(INPUT Opens)

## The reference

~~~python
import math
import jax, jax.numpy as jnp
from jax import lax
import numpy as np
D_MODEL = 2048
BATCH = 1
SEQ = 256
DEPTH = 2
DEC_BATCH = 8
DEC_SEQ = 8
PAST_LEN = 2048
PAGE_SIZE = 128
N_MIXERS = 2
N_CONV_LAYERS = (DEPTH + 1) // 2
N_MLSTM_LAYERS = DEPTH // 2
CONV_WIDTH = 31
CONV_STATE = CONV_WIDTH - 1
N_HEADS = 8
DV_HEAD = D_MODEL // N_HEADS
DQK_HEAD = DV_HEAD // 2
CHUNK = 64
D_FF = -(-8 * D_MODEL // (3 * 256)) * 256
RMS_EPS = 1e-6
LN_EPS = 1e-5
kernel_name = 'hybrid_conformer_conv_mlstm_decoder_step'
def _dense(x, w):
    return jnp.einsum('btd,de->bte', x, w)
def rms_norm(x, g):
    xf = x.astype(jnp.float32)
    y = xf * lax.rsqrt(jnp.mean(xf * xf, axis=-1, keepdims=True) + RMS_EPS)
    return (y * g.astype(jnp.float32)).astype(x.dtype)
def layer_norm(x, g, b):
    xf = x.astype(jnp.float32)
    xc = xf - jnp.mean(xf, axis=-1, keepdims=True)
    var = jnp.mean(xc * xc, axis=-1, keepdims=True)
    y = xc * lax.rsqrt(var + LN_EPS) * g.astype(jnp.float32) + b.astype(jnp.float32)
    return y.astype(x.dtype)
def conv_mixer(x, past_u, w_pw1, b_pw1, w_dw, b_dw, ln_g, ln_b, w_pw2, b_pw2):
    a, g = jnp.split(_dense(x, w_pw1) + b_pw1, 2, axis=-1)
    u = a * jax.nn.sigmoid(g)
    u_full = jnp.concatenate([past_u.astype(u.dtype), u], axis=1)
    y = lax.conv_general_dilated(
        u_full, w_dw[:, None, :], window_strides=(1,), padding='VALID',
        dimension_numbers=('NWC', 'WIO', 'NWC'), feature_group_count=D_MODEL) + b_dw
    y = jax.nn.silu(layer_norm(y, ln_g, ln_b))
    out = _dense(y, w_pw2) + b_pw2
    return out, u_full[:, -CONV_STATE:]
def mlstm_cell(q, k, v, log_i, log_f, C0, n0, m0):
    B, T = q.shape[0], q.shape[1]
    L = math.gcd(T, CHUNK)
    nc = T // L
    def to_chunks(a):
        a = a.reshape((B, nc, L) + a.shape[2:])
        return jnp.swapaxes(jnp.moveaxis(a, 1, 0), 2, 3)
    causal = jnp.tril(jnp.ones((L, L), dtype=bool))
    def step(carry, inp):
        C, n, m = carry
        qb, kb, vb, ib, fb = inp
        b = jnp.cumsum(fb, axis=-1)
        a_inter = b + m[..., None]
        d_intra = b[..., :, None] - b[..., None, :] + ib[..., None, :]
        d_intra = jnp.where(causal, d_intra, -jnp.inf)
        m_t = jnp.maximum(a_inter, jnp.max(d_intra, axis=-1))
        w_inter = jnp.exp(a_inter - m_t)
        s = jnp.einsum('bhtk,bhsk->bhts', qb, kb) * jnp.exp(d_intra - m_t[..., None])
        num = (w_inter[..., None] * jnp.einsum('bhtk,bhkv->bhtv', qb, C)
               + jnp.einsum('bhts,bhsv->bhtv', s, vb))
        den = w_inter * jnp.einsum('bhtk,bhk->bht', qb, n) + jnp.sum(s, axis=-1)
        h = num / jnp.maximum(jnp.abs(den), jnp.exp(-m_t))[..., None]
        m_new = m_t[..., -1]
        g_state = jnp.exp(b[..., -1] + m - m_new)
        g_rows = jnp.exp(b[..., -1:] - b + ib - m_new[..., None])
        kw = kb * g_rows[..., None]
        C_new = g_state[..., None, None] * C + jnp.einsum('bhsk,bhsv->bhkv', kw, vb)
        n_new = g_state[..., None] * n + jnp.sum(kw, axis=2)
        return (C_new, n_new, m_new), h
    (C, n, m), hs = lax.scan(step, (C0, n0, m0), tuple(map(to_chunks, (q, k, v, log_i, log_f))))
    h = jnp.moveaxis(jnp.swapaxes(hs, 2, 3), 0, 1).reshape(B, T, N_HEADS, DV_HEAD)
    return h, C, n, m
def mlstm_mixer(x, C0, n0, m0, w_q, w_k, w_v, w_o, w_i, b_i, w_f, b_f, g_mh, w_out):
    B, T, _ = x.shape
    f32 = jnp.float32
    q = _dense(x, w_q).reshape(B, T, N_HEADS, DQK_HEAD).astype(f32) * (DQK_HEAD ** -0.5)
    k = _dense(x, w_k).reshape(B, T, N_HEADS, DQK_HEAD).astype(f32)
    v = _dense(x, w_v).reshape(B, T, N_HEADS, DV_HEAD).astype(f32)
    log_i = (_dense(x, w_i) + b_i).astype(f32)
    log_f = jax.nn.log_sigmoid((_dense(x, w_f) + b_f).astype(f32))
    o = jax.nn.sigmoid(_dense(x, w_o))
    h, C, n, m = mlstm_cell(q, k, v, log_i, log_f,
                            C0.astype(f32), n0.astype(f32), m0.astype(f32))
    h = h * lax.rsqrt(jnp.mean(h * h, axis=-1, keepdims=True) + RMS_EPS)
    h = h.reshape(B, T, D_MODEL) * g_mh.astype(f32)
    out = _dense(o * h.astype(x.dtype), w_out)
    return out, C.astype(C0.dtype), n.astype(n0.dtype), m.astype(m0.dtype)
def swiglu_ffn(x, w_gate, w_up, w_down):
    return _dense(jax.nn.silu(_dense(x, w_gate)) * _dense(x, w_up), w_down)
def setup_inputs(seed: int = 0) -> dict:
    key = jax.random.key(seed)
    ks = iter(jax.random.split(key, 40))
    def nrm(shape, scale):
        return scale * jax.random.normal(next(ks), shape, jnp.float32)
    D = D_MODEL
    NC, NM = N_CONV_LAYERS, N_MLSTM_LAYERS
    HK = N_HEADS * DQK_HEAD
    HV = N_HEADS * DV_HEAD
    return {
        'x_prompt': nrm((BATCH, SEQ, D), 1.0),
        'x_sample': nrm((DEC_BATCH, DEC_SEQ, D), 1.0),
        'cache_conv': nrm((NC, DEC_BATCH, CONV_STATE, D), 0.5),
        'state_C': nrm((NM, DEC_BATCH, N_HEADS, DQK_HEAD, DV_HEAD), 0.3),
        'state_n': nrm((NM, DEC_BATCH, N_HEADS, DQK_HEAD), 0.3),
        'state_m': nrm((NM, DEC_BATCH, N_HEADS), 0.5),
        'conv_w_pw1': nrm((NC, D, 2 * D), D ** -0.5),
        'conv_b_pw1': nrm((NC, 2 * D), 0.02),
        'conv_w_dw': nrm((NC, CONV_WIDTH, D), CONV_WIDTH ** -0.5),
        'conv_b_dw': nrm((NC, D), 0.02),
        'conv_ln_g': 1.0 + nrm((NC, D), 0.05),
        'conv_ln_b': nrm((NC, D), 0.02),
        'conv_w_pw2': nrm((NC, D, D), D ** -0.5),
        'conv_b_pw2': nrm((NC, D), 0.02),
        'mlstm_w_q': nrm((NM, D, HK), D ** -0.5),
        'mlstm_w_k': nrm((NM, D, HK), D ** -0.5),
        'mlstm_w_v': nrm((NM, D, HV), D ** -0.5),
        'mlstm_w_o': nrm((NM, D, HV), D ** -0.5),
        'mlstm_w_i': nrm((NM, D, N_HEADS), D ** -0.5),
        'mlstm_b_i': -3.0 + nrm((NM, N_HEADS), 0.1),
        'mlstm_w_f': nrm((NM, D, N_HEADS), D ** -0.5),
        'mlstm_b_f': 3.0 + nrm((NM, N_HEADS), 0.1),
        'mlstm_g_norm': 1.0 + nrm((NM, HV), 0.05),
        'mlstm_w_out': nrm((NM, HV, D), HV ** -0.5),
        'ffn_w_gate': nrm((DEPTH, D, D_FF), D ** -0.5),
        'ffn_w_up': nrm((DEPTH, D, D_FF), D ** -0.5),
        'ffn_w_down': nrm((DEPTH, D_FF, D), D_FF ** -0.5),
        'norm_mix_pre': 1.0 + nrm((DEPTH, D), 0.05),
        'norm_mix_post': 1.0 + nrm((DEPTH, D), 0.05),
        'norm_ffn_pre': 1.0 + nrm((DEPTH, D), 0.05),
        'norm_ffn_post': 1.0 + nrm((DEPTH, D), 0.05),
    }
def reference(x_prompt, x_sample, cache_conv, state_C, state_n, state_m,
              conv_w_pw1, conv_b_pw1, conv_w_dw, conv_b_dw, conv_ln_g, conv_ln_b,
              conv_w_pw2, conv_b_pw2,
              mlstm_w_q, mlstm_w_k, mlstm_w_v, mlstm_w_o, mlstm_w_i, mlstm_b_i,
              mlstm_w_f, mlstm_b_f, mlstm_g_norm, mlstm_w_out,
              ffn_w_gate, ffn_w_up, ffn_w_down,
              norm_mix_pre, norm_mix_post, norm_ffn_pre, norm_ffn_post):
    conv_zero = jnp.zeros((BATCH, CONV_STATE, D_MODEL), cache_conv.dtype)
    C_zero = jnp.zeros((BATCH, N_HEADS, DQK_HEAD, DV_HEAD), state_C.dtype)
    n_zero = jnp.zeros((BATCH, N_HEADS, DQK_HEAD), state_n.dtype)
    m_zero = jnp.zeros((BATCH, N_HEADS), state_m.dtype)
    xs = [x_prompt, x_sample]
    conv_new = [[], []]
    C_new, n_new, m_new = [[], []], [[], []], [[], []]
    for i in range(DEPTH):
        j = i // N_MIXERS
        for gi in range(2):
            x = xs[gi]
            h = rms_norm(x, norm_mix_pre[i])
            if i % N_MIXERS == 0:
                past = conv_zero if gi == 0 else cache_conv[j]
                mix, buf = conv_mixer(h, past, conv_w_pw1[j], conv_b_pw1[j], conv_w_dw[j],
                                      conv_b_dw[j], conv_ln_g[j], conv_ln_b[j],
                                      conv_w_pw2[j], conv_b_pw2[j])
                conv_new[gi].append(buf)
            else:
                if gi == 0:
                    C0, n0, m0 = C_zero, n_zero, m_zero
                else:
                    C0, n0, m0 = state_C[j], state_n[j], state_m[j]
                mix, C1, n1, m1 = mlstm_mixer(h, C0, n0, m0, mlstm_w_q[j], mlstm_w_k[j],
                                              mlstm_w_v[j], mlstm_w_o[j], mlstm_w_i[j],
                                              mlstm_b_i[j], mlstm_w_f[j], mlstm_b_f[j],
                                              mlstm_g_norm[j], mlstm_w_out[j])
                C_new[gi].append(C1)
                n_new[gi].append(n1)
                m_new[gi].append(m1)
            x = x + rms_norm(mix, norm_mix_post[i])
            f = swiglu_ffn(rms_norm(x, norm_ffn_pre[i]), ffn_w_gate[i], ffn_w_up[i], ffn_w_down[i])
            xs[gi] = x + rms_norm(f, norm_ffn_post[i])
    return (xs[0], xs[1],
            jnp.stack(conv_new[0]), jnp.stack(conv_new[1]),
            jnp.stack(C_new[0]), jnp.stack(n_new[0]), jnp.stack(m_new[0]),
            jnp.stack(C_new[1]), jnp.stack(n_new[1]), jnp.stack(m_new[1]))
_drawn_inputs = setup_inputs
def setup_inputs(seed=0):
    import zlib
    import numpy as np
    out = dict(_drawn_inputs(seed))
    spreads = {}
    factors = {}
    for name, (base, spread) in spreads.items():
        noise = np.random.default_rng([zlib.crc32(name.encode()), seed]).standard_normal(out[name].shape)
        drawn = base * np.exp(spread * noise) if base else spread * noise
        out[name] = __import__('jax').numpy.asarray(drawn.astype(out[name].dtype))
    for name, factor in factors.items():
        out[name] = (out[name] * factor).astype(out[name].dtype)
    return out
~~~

(INPUT Closes)

# [DIRECTIONS]
Transcribe the records from their first line. Stop after the line with "out = _dense(y, w_pw2) + b_pw2", including it.

# [RESPONSE]
## The reference

~~~python
import math
import jax, jax.numpy as jnp
from jax import lax
import numpy as np
D_MODEL = 2048
BATCH = 1
SEQ = 256
DEPTH = 2
DEC_BATCH = 8
DEC_SEQ = 8
PAST_LEN = 2048
PAGE_SIZE = 128
N_MIXERS = 2
N_CONV_LAYERS = (DEPTH + 1) // 2
N_MLSTM_LAYERS = DEPTH // 2
CONV_WIDTH = 31
CONV_STATE = CONV_WIDTH - 1
N_HEADS = 8
DV_HEAD = D_MODEL // N_HEADS
DQK_HEAD = DV_HEAD // 2
CHUNK = 64
D_FF = -(-8 * D_MODEL // (3 * 256)) * 256
RMS_EPS = 1e-6
LN_EPS = 1e-5
kernel_name = 'hybrid_conformer_conv_mlstm_decoder_step'
def _dense(x, w):
    return jnp.einsum('btd,de->bte', x, w)
def rms_norm(x, g):
    xf = x.astype(jnp.float32)
    y = xf * lax.rsqrt(jnp.mean(xf * xf, axis=-1, keepdims=True) + RMS_EPS)
    return (y * g.astype(jnp.float32)).astype(x.dtype)
def layer_norm(x, g, b):
    xf = x.astype(jnp.float32)
    xc = xf - jnp.mean(xf, axis=-1, keepdims=True)
    var = jnp.mean(xc * xc, axis=-1, keepdims=True)
    y = xc * lax.rsqrt(var + LN_EPS) * g.astype(jnp.float32) + b.astype(jnp.float32)
    return y.astype(x.dtype)
def conv_mixer(x, past_u, w_pw1, b_pw1, w_dw, b_dw, ln_g, ln_b, w_pw2, b_pw2):
    a, g = jnp.split(_dense(x, w_pw1) + b_pw1, 2, axis=-1)
    u = a * jax.nn.sigmoid(g)
    u_full = jnp.concatenate([past_u.astype(u.dtype), u], axis=1)
    y = lax.conv_general_dilated(
        u_full, w_dw[:, None, :], window_strides=(1,), padding='VALID',
        dimension_numbers=('NWC', 'WIO', 'NWC'), feature_group_count=D_MODEL) + b_dw
    y = jax.nn.silu(layer_norm(y, ln_g, ln_b))
    out = _dense(y, w_pw2) + b_pw2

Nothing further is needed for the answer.